*WORK INSTRUCTION*.
Of all the entries below, only the lines from the one with "Parts of the" up to and including the one with "missed the size.**" are to be duplicated exactly.

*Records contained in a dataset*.

__________________________________________________

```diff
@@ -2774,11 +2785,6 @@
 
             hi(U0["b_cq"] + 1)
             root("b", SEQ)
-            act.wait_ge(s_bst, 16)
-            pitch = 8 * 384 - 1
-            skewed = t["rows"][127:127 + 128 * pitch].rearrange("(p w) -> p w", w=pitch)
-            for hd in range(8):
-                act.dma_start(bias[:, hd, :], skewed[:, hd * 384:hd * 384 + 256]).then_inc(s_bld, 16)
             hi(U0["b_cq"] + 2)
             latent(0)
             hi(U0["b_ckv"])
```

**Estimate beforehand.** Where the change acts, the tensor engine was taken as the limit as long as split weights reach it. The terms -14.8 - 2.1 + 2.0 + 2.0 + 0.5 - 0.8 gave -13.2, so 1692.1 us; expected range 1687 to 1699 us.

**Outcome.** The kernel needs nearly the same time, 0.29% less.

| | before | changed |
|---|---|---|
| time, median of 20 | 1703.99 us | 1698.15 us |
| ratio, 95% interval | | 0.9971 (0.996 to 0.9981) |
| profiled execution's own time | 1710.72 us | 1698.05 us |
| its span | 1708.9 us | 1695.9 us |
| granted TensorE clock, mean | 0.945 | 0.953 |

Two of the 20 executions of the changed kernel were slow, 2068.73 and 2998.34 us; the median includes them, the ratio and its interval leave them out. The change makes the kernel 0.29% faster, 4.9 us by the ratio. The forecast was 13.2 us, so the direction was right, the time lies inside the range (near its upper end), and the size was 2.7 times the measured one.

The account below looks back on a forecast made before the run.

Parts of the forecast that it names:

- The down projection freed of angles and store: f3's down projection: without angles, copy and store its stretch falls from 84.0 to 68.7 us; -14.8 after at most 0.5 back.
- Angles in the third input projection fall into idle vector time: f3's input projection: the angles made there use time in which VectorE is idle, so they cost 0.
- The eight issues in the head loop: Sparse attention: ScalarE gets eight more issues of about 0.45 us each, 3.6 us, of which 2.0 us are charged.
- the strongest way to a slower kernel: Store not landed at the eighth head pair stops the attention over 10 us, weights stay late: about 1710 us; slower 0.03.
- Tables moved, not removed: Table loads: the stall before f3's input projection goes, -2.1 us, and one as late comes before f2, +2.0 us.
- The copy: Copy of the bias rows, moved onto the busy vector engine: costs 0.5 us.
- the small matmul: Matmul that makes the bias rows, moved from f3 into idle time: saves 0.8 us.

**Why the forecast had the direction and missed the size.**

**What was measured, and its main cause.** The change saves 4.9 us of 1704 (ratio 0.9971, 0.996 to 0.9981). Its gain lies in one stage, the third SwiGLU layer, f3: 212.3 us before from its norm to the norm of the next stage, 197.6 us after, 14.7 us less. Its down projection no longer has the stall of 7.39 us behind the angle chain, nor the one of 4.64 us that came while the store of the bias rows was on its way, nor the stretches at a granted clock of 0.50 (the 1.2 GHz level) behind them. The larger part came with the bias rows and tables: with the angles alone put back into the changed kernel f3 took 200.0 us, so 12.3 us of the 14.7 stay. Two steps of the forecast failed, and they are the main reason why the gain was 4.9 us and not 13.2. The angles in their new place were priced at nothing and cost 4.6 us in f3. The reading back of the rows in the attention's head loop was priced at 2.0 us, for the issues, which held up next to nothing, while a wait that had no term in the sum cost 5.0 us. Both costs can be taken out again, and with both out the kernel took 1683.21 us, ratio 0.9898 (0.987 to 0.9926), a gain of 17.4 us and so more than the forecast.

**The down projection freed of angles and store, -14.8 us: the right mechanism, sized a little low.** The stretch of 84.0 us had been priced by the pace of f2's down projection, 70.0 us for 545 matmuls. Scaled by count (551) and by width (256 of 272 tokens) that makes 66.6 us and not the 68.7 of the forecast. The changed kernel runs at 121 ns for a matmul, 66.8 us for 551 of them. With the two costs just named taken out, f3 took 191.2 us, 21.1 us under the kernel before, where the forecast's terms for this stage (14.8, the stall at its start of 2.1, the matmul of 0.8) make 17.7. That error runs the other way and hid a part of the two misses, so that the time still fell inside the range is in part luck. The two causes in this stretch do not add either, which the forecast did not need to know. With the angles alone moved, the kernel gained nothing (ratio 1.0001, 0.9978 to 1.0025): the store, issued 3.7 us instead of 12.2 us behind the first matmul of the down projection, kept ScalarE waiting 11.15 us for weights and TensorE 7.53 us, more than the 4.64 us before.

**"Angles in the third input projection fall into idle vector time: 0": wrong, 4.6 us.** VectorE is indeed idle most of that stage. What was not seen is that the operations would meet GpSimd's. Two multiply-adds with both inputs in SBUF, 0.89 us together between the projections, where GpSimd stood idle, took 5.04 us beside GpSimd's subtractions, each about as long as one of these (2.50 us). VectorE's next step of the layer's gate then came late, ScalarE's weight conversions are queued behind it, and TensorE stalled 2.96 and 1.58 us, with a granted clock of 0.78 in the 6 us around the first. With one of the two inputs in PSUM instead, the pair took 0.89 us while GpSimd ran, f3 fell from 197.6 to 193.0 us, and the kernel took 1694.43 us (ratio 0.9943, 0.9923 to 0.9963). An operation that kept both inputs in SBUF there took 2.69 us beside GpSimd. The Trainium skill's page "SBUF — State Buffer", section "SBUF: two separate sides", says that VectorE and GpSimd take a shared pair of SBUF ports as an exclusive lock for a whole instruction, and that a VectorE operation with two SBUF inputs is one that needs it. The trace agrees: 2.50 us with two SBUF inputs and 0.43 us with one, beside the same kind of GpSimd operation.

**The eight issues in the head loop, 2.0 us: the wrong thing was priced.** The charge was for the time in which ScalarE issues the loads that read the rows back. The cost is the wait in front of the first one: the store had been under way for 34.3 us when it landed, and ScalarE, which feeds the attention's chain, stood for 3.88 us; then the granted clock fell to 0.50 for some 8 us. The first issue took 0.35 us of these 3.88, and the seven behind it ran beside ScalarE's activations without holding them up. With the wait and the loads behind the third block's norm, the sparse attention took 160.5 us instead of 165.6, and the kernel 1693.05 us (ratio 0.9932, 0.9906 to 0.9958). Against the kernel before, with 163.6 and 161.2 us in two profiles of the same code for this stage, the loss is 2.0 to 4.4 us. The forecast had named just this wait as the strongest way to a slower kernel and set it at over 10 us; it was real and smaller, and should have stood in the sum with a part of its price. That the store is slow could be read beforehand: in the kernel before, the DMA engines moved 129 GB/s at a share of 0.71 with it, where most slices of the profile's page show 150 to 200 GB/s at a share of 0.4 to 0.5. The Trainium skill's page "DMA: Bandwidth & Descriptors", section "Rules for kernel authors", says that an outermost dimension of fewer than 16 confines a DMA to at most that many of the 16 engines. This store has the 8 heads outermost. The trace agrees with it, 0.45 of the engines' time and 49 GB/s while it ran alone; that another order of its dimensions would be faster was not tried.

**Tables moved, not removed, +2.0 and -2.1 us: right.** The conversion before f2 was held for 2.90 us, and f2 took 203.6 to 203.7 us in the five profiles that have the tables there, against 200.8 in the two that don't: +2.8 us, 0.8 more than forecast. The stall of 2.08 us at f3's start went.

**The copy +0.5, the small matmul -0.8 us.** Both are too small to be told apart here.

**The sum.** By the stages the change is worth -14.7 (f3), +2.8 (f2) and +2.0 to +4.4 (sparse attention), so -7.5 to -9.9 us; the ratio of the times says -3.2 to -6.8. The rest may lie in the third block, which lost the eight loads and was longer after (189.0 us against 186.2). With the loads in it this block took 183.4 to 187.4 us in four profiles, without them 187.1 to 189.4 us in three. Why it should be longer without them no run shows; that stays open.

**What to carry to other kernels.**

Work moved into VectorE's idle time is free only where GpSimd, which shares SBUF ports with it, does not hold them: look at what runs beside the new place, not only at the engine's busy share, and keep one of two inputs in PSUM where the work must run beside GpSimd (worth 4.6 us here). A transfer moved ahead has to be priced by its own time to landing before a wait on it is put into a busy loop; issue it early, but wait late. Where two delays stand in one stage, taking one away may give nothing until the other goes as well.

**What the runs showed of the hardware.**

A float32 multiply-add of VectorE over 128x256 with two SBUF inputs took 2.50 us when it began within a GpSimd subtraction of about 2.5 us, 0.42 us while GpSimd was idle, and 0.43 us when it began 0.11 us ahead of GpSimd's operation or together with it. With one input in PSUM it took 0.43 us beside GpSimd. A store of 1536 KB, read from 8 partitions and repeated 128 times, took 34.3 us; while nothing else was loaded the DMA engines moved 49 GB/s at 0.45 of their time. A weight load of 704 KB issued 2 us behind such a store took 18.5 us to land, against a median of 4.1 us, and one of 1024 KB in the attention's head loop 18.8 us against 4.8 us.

__________________________________________________

*ANSWER SPACE*.
Parts of the forecast that it names:

- The down projection freed of angles and store: f3's down projection: without angles, copy and store its stretch falls from 84.0 to 68.7 us; -14.8 after at most 0.5 back.
- Angles in the third input projection fall into idle vector time: f3's input projection: the angles made there use time in which VectorE is idle, so they cost 0.
- The eight issues in the head loop: Sparse attention: ScalarE gets eight more issues of about 0.45 us each, 3.6 us, of which 2.0 us are charged.
- the strongest way to a slower kernel: Store not landed at the eighth head pair stops the attention over 10 us, weights stay late: about 1710 us; slower 0.03.
- Tables moved, not removed: Table loads: the stall before f3's input projection goes, -2.1 us, and one as late comes before f2, +2.0 us.
- The copy: Copy of the bias rows, moved onto the busy vector engine: costs 0.5 us.
- the small matmul: Matmul that makes the bias rows, moved from f3 into idle time: saves 0.8 us.

**Why the forecast had the direction and missed the size.**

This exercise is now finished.